- Extracted records
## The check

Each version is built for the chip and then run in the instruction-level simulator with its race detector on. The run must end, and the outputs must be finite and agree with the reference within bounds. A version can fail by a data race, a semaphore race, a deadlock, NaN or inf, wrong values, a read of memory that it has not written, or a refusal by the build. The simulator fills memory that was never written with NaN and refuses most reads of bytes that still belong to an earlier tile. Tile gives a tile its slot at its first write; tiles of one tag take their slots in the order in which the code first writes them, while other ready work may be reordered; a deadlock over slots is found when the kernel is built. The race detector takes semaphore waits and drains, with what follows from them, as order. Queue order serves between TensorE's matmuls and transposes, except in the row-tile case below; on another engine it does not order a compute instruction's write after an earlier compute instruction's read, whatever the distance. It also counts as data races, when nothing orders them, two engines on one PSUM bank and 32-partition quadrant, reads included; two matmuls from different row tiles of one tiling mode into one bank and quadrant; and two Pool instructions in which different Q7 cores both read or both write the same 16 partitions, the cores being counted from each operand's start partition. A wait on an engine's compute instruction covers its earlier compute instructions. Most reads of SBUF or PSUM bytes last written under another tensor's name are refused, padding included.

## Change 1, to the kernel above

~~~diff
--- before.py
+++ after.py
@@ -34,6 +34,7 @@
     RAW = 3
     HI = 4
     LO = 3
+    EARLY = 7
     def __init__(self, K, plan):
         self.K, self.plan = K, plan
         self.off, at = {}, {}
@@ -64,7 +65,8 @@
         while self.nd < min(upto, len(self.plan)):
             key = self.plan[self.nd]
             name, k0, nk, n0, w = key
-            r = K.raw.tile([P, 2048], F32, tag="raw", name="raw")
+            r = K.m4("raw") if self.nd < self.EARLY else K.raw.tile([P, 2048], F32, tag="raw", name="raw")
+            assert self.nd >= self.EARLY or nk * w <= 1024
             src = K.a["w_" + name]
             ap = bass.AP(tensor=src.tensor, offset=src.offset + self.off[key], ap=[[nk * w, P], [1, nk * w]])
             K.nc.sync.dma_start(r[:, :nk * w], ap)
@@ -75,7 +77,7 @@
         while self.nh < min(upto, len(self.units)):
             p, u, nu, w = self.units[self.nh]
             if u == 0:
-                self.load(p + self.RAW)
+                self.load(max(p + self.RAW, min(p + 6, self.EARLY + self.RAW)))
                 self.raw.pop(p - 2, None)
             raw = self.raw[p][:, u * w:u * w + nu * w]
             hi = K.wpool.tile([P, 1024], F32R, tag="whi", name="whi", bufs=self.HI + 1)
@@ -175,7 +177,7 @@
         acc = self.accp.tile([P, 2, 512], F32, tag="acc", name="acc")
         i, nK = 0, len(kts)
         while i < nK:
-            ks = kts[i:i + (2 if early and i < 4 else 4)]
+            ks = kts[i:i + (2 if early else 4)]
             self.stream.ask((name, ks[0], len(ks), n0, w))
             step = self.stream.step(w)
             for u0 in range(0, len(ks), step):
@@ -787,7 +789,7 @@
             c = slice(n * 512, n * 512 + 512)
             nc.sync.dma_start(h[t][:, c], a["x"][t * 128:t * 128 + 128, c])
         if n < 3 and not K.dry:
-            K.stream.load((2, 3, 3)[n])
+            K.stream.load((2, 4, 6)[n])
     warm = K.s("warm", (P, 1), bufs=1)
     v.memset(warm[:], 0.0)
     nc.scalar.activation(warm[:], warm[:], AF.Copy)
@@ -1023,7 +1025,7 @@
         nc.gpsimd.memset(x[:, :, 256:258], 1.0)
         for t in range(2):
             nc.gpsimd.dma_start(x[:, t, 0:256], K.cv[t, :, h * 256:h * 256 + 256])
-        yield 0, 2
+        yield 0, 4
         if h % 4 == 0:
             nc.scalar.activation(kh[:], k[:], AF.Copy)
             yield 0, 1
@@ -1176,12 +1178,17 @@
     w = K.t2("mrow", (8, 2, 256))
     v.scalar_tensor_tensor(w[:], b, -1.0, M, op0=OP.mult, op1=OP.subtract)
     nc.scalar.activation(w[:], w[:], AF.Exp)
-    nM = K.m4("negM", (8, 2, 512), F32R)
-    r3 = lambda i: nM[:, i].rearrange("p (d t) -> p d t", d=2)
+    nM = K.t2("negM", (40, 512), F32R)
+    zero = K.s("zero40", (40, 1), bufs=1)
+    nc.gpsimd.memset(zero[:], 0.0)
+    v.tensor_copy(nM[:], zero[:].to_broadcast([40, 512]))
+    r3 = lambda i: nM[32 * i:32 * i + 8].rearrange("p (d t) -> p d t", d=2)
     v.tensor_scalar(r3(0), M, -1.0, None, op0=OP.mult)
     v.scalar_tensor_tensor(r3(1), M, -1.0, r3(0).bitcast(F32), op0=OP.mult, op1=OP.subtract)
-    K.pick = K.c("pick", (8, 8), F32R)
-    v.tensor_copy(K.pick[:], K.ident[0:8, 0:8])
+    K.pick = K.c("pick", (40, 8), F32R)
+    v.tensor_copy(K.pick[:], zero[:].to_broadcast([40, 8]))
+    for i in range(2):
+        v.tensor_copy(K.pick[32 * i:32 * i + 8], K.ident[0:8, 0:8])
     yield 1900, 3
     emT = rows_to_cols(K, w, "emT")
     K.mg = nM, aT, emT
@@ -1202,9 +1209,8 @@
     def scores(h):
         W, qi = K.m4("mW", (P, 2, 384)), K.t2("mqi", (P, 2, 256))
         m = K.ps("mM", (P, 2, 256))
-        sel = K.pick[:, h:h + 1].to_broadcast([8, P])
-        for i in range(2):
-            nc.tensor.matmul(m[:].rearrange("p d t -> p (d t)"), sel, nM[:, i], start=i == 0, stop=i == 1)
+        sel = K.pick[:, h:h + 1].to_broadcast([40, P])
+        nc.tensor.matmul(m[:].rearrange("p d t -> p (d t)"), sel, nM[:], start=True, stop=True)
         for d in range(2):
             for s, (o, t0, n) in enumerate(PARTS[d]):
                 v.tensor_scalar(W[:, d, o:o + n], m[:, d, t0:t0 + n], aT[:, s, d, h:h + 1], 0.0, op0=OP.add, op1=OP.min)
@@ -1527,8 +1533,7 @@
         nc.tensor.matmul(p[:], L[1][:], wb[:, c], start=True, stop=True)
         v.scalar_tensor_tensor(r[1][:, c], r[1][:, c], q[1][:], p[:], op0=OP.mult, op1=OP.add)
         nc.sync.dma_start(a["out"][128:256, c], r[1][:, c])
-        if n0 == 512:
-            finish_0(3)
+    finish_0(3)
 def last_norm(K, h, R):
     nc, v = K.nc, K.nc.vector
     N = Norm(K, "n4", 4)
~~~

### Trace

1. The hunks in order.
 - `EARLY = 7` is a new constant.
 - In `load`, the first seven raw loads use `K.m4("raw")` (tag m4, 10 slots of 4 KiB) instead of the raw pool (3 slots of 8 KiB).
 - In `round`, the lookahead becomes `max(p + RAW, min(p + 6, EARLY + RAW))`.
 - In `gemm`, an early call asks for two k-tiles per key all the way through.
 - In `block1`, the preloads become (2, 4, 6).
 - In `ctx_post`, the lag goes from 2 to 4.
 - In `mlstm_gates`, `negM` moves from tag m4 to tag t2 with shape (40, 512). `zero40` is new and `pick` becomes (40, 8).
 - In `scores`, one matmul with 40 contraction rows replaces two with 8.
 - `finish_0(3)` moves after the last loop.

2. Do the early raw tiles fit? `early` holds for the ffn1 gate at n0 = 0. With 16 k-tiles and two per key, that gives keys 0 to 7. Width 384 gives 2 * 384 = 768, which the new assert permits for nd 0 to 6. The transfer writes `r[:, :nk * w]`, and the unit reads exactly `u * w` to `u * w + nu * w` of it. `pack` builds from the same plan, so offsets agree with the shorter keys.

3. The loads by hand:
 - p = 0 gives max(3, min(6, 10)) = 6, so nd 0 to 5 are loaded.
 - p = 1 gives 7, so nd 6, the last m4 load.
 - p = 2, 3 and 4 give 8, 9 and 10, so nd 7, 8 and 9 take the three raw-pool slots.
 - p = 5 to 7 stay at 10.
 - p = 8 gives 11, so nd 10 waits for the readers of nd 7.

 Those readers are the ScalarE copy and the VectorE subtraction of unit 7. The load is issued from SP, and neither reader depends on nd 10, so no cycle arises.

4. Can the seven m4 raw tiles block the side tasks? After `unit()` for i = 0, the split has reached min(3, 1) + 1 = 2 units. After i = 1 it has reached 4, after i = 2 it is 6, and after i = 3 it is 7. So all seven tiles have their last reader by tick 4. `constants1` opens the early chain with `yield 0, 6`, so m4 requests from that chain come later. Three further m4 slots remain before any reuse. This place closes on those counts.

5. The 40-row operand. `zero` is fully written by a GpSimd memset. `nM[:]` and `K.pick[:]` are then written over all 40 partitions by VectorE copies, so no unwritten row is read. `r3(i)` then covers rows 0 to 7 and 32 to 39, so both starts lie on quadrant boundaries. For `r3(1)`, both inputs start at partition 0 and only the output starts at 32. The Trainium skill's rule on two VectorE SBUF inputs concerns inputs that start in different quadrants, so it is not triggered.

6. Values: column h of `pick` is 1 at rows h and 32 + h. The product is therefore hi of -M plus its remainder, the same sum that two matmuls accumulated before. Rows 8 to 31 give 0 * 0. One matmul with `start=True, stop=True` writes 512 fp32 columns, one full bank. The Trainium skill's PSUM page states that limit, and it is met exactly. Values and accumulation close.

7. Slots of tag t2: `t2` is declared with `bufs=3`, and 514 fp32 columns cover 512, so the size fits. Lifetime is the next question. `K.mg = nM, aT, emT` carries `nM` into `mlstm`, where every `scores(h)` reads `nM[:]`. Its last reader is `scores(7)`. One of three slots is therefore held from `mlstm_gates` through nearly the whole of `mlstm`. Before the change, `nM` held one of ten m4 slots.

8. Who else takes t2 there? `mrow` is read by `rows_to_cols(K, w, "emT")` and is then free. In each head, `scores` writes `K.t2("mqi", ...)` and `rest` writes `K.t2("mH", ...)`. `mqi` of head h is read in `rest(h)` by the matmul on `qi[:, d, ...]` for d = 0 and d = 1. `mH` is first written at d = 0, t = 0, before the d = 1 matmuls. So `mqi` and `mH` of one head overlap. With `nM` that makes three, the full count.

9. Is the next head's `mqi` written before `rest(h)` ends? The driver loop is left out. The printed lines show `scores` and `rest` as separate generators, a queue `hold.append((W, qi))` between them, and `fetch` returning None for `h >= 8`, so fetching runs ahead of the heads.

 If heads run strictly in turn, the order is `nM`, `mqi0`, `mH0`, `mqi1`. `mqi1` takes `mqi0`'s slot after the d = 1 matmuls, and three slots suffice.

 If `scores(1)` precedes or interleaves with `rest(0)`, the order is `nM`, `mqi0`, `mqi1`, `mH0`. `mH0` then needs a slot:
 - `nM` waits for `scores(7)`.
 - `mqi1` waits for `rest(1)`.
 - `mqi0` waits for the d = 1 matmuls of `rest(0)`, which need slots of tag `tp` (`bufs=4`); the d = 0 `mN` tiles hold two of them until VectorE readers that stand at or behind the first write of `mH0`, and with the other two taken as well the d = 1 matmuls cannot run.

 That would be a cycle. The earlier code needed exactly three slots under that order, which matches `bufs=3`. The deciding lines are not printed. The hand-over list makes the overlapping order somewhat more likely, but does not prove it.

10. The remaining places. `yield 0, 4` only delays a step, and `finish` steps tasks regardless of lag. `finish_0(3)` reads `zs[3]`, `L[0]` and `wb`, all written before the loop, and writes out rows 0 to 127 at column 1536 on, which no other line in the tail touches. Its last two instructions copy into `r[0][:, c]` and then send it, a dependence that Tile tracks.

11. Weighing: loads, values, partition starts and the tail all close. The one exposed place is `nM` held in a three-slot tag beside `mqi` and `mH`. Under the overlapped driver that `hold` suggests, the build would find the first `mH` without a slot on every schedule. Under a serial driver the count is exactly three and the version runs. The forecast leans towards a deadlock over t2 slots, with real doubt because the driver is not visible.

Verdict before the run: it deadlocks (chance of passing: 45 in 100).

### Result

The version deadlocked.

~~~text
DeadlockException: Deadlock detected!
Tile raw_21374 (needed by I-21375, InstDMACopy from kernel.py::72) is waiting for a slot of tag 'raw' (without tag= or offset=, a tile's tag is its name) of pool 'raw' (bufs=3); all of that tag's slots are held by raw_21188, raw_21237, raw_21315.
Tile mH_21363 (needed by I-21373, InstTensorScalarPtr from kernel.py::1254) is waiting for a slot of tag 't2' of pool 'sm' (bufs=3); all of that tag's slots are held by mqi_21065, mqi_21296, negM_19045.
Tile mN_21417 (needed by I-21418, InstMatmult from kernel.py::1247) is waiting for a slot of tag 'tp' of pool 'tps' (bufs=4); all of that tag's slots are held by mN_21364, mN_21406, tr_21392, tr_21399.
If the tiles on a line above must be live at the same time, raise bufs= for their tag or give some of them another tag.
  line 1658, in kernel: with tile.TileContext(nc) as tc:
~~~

- What you have to do
From the data above, output exactly the lines between the one containing "from 2 to 4." and the one containing "the last loop.", counting both of them.

- Finished task
 - In `ctx_post`, the lag goes from 2 to 4.
 - In `mlstm_gates`, `negM` moves from tag m4 to tag t2 with shape (40, 512). `zero40` is new and `pick` becomes (40, 8).
 - In `scores`, one matmul with 40 contraction rows replaces two with 8.
 - `finish_0(3)` moves after the last loop.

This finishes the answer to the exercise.